Requirement
What you return must match the records character for character.

Provided records
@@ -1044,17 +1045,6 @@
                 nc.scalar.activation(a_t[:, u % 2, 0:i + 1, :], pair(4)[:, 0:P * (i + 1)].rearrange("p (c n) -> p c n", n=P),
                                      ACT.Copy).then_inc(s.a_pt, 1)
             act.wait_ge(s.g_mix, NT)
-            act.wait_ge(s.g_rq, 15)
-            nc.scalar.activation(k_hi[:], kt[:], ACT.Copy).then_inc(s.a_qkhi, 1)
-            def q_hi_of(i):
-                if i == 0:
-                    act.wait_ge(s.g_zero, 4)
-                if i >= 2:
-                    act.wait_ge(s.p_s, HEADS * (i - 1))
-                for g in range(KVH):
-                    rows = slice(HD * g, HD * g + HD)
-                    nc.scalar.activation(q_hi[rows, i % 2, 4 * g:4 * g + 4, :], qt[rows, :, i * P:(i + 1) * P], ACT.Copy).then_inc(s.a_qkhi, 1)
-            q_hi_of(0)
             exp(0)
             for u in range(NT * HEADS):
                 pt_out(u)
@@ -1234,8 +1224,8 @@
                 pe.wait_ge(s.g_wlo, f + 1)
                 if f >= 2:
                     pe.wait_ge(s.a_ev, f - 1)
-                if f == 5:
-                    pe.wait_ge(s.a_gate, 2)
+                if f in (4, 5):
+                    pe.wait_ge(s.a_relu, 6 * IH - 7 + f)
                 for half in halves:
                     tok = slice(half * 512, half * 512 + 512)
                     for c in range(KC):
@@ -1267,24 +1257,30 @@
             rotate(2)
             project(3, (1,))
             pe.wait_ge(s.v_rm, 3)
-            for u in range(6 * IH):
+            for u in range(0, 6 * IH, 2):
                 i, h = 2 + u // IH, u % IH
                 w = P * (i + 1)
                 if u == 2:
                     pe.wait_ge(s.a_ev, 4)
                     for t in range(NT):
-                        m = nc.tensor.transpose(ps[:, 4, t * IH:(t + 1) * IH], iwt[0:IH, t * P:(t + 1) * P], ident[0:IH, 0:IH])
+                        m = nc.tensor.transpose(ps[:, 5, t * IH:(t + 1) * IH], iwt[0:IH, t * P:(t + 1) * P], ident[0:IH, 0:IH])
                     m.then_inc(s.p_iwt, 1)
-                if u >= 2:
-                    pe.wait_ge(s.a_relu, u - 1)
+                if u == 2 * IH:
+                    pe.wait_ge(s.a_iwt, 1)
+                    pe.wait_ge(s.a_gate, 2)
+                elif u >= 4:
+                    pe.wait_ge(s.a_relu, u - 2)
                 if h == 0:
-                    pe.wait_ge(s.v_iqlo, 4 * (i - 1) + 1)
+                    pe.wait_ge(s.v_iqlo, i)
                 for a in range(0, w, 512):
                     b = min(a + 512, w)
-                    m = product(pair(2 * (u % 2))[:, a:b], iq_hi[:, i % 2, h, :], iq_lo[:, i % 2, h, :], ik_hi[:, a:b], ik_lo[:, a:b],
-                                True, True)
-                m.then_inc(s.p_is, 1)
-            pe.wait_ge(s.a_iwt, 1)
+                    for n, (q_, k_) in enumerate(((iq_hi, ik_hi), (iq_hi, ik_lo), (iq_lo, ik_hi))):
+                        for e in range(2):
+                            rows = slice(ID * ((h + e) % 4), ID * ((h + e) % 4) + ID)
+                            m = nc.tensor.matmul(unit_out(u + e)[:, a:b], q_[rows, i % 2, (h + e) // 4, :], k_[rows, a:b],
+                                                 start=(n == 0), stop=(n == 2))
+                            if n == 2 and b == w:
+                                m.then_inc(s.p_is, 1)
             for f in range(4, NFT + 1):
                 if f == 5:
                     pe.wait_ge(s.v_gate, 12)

Task solution
@@ -1044,17 +1045,6 @@
                 nc.scalar.activation(a_t[:, u % 2, 0:i + 1, :], pair(4)[:, 0:P * (i + 1)].rearrange("p (c n) -> p c n", n=P),
                                      ACT.Copy).then_inc(s.a_pt, 1)
             act.wait_ge(s.g_mix, NT)
-            act.wait_ge(s.g_rq, 15)
-            nc.scalar.activation(k_hi[:], kt[:], ACT.Copy).then_inc(s.a_qkhi, 1)
-            def q_hi_of(i):
-                if i == 0:
-                    act.wait_ge(s.g_zero, 4)
-                if i >= 2:
-                    act.wait_ge(s.p_s, HEADS * (i - 1))
-                for g in range(KVH):
-                    rows = slice(HD * g, HD * g + HD)
-                    nc.scalar.activation(q_hi[rows, i % 2, 4 * g:4 * g + 4, :], qt[rows, :, i * P:(i + 1) * P], ACT.Copy).then_inc(s.a_qkhi, 1)
-            q_hi_of(0)
             exp(0)
             for u in range(NT * HEADS):
                 pt_out(u)
@@ -1234,8 +1224,8 @@
                 pe.wait_ge(s.g_wlo, f + 1)
                 if f >= 2:
                     pe.wait_ge(s.a_ev, f - 1)
-                if f == 5:
-                    pe.wait_ge(s.a_gate, 2)
+                if f in (4, 5):
+                    pe.wait_ge(s.a_relu, 6 * IH - 7 + f)
                 for half in halves:
                     tok = slice(half * 512, half * 512 + 512)
                     for c in range(KC):
@@ -1267,24 +1257,30 @@
             rotate(2)
             project(3, (1,))
             pe.wait_ge(s.v_rm, 3)
-            for u in range(6 * IH):
+            for u in range(0, 6 * IH, 2):
                 i, h = 2 + u // IH, u % IH
                 w = P * (i + 1)
                 if u == 2:
                     pe.wait_ge(s.a_ev, 4)
                     for t in range(NT):
-                        m = nc.tensor.transpose(ps[:, 4, t * IH:(t + 1) * IH], iwt[0:IH, t * P:(t + 1) * P], ident[0:IH, 0:IH])
+                        m = nc.tensor.transpose(ps[:, 5, t * IH:(t + 1) * IH], iwt[0:IH, t * P:(t + 1) * P], ident[0:IH, 0:IH])
                     m.then_inc(s.p_iwt, 1)
-                if u >= 2:
-                    pe.wait_ge(s.a_relu, u - 1)
+                if u == 2 * IH:
+                    pe.wait_ge(s.a_iwt, 1)
+                    pe.wait_ge(s.a_gate, 2)
+                elif u >= 4:
+                    pe.wait_ge(s.a_relu, u - 2)
                 if h == 0:
-                    pe.wait_ge(s.v_iqlo, 4 * (i - 1) + 1)
+                    pe.wait_ge(s.v_iqlo, i)
                 for a in range(0, w, 512):
                     b = min(a + 512, w)
-                    m = product(pair(2 * (u % 2))[:, a:b], iq_hi[:, i % 2, h, :], iq_lo[:, i % 2, h, :], ik_hi[:, a:b], ik_lo[:, a:b],
-                                True, True)
-                m.then_inc(s.p_is, 1)
-            pe.wait_ge(s.a_iwt, 1)
+                    for n, (q_, k_) in enumerate(((iq_hi, ik_hi), (iq_hi, ik_lo), (iq_lo, ik_hi))):
+                        for e in range(2):
+                            rows = slice(ID * ((h + e) % 4), ID * ((h + e) % 4) + ID)
+                            m = nc.tensor.matmul(unit_out(u + e)[:, a:b], q_[rows, i % 2, (h + e) // 4, :], k_[rows, a:b],
+                                                 start=(n == 0), stop=(n == 2))
+                            if n == 2 and b == w:
+                                m.then_inc(s.p_is, 1)
             for f in range(4, NFT + 1):
                 if f == 5:
                     pe.wait_ge(s.v_gate, 12)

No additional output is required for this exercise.